Across the data below, state how many lines hold "xreal", and reply with nothing but that number.

** Opening RECORDS PROVIDED block **

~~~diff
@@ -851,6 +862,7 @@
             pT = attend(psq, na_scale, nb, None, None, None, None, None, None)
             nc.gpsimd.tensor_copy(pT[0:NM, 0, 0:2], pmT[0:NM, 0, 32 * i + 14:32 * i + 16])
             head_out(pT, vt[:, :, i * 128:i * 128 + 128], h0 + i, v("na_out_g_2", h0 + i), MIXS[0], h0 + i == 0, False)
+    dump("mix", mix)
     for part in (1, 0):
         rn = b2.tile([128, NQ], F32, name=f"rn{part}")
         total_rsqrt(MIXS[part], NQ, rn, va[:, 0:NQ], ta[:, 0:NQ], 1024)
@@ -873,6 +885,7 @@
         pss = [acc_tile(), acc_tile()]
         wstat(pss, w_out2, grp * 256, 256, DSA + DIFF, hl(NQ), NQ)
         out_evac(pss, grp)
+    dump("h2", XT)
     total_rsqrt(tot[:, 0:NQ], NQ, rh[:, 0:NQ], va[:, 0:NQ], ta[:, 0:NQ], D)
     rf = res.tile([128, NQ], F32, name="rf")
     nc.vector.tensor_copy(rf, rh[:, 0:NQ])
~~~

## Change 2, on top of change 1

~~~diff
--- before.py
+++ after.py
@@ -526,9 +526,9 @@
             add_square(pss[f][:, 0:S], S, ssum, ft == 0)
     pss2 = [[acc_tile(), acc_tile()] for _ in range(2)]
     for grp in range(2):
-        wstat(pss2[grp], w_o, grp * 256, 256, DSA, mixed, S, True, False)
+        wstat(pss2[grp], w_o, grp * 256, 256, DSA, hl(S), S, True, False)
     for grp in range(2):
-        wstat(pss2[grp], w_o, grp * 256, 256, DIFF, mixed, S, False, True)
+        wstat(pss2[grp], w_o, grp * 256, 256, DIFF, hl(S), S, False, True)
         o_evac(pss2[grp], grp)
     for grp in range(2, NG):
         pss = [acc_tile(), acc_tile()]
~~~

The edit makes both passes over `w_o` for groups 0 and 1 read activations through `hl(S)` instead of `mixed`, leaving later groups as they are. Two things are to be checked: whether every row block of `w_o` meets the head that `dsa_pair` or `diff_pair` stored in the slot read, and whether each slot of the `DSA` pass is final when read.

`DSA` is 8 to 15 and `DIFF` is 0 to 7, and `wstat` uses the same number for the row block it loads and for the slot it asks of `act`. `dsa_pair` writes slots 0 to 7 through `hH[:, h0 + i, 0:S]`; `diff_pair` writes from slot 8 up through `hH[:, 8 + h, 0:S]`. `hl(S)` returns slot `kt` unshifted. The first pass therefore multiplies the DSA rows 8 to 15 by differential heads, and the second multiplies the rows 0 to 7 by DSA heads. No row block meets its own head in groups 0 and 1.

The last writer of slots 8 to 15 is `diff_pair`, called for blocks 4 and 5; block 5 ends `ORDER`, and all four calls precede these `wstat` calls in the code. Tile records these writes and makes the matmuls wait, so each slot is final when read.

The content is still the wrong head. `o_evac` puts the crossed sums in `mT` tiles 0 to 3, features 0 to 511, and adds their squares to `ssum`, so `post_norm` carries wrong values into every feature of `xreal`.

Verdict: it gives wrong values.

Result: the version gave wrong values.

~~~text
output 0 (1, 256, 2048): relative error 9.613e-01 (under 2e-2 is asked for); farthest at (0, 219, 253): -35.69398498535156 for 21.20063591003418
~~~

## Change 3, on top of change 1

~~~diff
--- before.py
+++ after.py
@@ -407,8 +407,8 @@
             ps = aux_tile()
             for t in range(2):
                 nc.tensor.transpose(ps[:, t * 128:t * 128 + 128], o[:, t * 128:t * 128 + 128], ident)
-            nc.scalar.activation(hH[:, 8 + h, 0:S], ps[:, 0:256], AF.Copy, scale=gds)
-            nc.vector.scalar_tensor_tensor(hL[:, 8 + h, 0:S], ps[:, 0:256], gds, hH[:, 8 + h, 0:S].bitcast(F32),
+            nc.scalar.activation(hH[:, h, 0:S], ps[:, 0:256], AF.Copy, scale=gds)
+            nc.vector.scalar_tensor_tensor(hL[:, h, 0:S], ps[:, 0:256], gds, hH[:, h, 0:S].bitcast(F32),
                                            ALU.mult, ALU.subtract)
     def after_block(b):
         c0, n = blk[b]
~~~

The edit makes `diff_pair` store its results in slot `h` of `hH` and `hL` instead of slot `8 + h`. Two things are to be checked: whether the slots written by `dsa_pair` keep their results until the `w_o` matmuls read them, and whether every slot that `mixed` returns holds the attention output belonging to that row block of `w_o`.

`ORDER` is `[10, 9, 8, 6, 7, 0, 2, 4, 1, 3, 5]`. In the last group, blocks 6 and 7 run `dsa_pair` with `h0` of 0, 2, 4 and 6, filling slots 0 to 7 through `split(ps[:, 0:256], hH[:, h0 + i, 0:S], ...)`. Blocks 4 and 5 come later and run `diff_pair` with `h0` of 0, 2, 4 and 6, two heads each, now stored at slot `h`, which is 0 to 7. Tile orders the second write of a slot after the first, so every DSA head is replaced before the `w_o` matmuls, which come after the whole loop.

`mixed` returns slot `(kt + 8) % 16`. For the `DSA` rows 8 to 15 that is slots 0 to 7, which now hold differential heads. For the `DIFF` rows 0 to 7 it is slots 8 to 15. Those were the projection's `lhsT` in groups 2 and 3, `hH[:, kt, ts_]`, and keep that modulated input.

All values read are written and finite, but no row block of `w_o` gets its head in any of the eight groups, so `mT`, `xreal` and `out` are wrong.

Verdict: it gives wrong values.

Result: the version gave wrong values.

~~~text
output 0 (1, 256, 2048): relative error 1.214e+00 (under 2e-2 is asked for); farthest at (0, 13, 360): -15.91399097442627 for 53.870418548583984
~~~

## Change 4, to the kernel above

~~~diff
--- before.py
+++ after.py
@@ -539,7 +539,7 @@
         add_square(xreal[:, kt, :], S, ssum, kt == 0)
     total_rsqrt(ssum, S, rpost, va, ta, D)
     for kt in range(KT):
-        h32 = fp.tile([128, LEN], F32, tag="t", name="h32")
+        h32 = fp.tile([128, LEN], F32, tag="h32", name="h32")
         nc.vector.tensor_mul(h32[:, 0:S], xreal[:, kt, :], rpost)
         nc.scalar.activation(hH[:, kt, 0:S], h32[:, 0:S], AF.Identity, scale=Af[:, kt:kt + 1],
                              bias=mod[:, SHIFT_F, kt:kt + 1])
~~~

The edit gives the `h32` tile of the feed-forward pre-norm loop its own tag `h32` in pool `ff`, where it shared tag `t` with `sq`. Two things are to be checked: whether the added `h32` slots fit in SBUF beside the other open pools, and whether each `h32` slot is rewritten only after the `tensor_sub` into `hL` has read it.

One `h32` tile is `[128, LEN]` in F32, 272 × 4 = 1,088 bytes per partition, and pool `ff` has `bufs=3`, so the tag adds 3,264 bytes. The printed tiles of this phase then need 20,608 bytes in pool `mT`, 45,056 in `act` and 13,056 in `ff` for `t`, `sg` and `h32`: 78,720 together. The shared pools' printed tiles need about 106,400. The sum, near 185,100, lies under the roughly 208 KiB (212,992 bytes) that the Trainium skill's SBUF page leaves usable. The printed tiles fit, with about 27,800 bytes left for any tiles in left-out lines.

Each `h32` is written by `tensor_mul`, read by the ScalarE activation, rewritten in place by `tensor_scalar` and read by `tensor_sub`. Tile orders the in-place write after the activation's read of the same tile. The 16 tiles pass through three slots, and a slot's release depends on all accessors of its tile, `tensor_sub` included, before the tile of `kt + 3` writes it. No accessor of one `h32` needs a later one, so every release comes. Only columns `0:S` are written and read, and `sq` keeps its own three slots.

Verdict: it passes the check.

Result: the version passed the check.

** Closing RECORDS PROVIDED block **

### RESPONSE FOR THIS EXERCISE:
4